**The task**. Below are entries. Reproduce exactly the lines between the line holding "GDN_QK_HEADS = 8" and the line holding "M2_STATE = 128", inclusive, and only those.

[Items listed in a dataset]
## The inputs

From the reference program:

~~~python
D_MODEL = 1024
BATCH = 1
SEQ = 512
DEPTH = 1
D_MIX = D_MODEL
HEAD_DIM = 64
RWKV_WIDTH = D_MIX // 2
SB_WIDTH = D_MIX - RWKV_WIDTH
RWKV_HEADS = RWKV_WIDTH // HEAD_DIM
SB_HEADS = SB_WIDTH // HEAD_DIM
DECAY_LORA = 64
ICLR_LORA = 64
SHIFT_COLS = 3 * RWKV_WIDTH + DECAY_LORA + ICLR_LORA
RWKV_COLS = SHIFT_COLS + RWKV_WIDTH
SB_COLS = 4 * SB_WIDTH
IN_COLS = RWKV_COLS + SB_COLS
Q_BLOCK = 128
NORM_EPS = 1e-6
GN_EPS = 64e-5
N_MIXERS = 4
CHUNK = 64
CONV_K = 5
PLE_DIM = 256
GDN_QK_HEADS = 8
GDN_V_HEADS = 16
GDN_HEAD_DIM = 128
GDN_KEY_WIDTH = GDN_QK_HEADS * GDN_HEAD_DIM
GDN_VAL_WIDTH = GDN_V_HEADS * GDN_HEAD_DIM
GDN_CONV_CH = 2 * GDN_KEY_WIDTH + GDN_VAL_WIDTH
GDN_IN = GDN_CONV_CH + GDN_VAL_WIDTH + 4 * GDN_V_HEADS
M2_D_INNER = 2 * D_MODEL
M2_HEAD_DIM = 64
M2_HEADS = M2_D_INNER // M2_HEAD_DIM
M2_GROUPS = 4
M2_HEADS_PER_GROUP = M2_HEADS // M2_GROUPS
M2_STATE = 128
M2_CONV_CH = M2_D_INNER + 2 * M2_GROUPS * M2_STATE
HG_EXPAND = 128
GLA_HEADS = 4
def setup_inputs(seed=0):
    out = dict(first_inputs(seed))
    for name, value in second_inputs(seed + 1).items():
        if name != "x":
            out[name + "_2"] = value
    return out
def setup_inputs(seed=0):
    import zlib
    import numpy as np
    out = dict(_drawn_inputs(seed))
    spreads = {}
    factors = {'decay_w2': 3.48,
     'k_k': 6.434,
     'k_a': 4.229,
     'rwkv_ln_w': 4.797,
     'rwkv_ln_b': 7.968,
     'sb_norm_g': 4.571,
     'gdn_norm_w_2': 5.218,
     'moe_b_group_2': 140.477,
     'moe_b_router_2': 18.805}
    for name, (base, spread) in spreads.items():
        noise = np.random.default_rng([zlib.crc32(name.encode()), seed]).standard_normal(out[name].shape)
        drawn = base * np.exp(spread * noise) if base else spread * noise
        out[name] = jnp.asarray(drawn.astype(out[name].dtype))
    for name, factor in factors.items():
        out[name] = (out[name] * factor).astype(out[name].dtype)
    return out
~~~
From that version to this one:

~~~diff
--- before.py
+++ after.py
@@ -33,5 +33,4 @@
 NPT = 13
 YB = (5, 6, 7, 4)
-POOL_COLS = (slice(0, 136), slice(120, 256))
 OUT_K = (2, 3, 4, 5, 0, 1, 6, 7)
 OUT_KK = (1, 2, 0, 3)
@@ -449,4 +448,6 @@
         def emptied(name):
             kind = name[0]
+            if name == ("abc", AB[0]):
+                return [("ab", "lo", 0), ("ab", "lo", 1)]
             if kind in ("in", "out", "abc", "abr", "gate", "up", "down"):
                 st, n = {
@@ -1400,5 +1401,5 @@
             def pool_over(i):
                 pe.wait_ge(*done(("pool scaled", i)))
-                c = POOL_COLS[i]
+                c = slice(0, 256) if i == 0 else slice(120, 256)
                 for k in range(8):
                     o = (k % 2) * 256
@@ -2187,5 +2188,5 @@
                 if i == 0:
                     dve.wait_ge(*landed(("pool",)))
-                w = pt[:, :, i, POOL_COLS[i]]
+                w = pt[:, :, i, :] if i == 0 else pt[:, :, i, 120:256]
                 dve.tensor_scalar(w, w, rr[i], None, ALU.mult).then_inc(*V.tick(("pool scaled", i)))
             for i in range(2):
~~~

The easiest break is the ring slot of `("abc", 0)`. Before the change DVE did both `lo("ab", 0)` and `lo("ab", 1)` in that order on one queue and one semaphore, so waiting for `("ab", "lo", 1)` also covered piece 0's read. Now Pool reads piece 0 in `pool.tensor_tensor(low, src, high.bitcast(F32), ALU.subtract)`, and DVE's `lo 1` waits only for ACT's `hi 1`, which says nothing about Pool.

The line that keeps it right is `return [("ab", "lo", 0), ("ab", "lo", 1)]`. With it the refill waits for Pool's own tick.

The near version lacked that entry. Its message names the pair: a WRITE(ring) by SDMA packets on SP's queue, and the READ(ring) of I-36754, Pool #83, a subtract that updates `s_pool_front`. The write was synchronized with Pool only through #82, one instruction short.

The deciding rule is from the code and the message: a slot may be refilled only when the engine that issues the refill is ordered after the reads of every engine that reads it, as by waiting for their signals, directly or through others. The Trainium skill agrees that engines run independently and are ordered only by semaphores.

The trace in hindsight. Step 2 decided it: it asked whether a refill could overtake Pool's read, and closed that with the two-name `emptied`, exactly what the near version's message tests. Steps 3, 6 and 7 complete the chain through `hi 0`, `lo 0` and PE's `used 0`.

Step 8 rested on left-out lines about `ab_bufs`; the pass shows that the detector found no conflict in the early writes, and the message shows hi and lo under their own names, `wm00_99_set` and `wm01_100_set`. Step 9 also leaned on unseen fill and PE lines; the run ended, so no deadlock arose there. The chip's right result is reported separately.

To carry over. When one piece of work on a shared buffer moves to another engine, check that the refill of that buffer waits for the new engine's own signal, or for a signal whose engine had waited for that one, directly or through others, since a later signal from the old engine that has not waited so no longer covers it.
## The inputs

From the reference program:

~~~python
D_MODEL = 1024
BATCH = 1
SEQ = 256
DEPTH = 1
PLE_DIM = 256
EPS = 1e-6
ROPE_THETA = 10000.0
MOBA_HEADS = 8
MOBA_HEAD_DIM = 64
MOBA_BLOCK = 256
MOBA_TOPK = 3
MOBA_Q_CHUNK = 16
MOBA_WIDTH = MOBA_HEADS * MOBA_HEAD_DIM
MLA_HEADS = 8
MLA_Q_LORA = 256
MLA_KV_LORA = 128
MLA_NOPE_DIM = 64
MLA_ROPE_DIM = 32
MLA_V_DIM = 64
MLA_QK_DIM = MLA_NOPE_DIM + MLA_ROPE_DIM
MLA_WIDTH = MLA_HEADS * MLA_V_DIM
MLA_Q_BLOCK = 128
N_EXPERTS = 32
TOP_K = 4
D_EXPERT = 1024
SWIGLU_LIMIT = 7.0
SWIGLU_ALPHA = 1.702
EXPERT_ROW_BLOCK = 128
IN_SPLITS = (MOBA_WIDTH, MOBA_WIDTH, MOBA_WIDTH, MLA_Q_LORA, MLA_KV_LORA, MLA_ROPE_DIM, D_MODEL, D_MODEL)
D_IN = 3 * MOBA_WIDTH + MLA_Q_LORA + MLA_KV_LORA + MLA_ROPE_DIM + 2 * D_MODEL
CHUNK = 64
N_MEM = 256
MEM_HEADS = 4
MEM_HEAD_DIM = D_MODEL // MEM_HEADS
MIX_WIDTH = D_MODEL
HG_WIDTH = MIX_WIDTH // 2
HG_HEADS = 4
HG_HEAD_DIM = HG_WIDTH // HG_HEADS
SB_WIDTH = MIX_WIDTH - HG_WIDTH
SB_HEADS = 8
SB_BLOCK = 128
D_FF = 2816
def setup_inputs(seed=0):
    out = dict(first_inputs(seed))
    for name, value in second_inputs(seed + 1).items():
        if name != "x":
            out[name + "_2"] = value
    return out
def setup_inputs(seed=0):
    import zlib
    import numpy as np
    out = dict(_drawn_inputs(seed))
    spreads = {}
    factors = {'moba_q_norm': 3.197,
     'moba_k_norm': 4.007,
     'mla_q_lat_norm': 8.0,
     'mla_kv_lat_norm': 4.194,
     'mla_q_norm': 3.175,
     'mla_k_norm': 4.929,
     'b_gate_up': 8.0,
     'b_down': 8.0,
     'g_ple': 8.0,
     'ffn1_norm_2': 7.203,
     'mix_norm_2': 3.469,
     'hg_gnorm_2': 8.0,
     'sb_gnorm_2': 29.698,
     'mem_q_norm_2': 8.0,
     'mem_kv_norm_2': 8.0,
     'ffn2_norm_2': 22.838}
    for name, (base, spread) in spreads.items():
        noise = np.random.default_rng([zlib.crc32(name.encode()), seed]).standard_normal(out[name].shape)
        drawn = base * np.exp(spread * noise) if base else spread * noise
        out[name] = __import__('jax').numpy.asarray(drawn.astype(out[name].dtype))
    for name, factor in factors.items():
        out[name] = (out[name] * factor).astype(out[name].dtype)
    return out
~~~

**Reply**.
GDN_QK_HEADS = 8
GDN_V_HEADS = 16
GDN_HEAD_DIM = 128
GDN_KEY_WIDTH = GDN_QK_HEADS * GDN_HEAD_DIM
GDN_VAL_WIDTH = GDN_V_HEADS * GDN_HEAD_DIM
GDN_CONV_CH = 2 * GDN_KEY_WIDTH + GDN_VAL_WIDTH
GDN_IN = GDN_CONV_CH + GDN_VAL_WIDTH + 4 * GDN_V_HEADS
M2_D_INNER = 2 * D_MODEL
M2_HEAD_DIM = 64
M2_HEADS = M2_D_INNER // M2_HEAD_DIM
M2_GROUPS = 4
M2_HEADS_PER_GROUP = M2_HEADS // M2_GROUPS
M2_STATE = 128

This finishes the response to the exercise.